- WHAT THE TASK ASKS -
Return every line from the one with "len(dst.shape) > 2 else 1" through the one with "i in range(parts)]", inclusive, exactly as it appears below.

- EXERCISE INPUT -
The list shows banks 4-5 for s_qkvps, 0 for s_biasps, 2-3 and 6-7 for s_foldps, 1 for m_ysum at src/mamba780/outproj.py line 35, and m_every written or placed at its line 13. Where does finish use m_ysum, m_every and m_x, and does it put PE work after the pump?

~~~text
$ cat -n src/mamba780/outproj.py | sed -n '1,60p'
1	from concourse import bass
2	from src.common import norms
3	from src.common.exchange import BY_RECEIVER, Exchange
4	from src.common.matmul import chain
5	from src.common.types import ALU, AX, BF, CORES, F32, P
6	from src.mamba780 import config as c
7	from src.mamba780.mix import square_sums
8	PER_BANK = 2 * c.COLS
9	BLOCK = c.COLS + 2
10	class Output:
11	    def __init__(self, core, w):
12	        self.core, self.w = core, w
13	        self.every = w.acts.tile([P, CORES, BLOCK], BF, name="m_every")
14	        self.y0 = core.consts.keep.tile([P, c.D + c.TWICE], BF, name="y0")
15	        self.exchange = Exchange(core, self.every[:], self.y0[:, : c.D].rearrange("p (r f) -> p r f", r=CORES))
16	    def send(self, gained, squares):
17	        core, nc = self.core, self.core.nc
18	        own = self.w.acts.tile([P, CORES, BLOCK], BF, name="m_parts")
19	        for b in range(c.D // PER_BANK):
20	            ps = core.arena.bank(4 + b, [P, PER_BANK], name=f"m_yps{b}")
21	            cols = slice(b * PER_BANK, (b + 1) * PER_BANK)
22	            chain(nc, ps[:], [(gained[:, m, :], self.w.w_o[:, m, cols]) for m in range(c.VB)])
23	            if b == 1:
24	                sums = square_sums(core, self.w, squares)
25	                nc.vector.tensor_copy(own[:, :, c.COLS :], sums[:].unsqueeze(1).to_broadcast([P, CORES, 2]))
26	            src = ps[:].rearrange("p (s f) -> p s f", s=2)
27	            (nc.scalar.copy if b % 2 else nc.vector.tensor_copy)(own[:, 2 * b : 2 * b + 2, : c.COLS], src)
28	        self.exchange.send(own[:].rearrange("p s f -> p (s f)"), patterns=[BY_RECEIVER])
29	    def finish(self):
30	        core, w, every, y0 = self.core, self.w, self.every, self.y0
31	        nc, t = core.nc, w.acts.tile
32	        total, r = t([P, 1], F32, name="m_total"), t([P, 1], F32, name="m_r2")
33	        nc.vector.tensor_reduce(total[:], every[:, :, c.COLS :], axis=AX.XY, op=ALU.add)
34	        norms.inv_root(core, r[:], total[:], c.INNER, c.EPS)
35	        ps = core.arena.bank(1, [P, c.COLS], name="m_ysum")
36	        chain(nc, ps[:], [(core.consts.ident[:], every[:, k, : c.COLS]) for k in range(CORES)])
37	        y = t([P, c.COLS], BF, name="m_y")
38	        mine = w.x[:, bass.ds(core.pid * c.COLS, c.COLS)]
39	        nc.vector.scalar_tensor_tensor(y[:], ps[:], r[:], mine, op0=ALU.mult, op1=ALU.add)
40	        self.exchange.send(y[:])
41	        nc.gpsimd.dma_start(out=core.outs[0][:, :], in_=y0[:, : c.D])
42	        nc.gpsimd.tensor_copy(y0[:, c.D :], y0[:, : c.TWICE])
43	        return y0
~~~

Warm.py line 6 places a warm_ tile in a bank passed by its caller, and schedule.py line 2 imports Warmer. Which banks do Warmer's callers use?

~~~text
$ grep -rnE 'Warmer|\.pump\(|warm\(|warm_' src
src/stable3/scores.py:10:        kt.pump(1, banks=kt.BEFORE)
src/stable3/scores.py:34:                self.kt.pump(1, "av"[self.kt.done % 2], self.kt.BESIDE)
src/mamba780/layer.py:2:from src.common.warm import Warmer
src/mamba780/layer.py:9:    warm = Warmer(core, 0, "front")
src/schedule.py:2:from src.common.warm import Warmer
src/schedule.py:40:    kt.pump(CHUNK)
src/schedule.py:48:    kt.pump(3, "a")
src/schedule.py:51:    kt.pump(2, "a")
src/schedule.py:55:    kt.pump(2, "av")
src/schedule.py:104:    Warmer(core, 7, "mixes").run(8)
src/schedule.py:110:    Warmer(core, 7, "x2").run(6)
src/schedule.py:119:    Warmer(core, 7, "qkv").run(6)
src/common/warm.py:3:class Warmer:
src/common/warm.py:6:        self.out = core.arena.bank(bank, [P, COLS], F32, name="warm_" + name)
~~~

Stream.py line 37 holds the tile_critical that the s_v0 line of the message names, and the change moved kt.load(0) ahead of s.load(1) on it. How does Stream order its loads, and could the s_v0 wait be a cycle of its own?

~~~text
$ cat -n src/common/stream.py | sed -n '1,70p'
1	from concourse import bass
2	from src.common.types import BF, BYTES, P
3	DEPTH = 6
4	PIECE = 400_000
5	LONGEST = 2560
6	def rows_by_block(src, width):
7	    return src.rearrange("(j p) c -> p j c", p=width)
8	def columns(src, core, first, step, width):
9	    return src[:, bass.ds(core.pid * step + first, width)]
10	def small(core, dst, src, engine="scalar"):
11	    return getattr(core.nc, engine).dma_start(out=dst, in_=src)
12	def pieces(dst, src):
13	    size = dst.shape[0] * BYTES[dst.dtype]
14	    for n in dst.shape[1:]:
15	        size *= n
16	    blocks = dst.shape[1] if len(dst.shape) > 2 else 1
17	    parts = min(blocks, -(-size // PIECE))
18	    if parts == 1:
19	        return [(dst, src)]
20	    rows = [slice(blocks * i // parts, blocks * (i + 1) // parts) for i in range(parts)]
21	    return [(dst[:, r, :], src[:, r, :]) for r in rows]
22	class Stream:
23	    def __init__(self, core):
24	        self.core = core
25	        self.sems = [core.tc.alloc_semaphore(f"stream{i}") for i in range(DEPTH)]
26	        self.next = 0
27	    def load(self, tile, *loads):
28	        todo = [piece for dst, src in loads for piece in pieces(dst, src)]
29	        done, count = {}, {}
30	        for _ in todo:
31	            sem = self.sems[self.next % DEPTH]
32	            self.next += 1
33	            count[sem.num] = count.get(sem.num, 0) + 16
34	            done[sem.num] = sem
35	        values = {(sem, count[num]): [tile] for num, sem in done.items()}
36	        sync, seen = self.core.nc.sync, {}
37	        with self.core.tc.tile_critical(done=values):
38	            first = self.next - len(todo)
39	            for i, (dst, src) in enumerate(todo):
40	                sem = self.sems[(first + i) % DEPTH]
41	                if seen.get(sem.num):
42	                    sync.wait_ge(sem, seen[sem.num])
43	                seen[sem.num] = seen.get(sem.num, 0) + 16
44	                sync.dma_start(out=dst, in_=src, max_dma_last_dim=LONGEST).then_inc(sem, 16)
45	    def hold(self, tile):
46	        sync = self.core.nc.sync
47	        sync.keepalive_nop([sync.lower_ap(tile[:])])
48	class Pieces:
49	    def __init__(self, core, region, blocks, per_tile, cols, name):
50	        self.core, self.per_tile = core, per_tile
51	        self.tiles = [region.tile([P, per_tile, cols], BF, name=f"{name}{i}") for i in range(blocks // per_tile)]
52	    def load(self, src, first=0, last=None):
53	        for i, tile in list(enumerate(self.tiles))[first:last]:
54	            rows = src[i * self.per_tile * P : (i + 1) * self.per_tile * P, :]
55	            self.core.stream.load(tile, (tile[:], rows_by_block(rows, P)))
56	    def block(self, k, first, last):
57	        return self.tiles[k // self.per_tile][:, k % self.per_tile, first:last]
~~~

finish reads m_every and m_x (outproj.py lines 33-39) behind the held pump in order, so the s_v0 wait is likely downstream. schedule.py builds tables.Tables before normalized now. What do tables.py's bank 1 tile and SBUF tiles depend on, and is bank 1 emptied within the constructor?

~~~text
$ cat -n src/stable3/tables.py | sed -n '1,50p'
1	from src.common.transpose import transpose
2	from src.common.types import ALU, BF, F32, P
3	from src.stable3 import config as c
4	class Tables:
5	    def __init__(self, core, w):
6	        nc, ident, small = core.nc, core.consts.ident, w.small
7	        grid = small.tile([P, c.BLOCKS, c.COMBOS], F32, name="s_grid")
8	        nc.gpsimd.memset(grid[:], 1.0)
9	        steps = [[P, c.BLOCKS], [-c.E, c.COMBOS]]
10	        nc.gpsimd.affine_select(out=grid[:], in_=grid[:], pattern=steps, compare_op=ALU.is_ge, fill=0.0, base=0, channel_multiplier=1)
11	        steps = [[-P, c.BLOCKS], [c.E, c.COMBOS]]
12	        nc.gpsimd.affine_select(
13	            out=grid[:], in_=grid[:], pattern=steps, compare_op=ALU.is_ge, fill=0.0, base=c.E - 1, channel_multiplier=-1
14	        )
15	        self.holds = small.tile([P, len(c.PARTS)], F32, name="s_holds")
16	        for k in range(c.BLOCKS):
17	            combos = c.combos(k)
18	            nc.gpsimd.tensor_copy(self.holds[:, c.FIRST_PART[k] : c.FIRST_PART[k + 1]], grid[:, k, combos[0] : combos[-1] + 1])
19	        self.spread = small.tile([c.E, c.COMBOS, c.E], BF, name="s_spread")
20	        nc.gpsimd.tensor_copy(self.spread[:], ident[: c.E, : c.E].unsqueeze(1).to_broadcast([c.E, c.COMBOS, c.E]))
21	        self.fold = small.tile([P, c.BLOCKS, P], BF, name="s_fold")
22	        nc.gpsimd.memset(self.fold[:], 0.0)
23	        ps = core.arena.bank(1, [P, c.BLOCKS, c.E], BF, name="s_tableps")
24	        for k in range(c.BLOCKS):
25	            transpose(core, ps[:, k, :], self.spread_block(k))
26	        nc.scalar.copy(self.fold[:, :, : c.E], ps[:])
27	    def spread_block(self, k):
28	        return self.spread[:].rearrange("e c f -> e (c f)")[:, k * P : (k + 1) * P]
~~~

- REPLY TO THE TASK -
16	    blocks = dst.shape[1] if len(dst.shape) > 2 else 1
17	    parts = min(blocks, -(-size // PIECE))
18	    if parts == 1:
19	        return [(dst, src)]
20	    rows = [slice(blocks * i // parts, blocks * (i + 1) // parts) for i in range(parts)]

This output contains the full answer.